⟨

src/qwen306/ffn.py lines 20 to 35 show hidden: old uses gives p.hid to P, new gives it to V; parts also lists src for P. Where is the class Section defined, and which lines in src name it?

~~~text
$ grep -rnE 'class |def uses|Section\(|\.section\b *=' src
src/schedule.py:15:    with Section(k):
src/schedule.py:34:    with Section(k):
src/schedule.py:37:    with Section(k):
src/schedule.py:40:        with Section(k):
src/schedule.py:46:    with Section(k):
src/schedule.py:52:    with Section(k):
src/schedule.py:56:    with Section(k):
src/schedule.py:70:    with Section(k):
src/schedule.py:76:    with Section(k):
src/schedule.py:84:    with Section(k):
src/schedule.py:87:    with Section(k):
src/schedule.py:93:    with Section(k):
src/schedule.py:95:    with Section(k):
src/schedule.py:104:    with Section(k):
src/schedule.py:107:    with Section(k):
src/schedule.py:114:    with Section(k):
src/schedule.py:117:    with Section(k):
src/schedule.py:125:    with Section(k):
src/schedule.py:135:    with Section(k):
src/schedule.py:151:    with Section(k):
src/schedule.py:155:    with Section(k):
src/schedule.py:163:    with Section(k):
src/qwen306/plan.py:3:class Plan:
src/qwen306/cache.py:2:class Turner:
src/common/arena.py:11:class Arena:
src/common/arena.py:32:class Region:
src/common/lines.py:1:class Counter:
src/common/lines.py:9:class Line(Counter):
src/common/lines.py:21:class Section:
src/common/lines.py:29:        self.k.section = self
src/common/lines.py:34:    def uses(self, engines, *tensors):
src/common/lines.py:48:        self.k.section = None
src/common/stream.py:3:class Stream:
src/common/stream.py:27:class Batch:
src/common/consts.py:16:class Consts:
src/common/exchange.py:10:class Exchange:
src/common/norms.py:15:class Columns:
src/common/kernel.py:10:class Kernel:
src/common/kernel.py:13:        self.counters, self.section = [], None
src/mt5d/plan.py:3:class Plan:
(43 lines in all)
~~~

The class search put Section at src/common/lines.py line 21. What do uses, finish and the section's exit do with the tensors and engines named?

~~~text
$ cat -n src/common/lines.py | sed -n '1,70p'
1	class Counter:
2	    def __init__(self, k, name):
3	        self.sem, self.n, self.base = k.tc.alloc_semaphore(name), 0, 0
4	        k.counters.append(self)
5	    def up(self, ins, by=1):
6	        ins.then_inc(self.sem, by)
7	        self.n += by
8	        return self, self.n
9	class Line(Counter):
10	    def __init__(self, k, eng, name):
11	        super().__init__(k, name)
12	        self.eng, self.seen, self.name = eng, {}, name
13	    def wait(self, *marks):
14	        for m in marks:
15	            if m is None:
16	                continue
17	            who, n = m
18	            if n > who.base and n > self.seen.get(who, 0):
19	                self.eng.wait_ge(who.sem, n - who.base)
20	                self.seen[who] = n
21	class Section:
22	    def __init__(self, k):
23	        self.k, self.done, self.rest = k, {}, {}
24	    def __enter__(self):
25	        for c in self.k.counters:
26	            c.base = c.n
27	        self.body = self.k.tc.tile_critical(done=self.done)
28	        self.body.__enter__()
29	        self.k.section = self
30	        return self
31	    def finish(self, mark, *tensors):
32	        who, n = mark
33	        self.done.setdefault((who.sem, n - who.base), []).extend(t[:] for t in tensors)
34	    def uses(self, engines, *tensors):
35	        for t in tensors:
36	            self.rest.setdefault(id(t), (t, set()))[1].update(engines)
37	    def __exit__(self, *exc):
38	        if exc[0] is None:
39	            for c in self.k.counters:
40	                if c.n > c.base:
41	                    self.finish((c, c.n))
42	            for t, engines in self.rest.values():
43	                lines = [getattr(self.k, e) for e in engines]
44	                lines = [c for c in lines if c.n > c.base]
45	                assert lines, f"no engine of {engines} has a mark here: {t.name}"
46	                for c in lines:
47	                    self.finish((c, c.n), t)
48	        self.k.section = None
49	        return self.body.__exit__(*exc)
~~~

⟩

Among the records above, find each line containing the string "plan" and copy it.

▶ Your response
src/qwen306/plan.py:3:class Plan:
src/mt5d/plan.py:3:class Plan:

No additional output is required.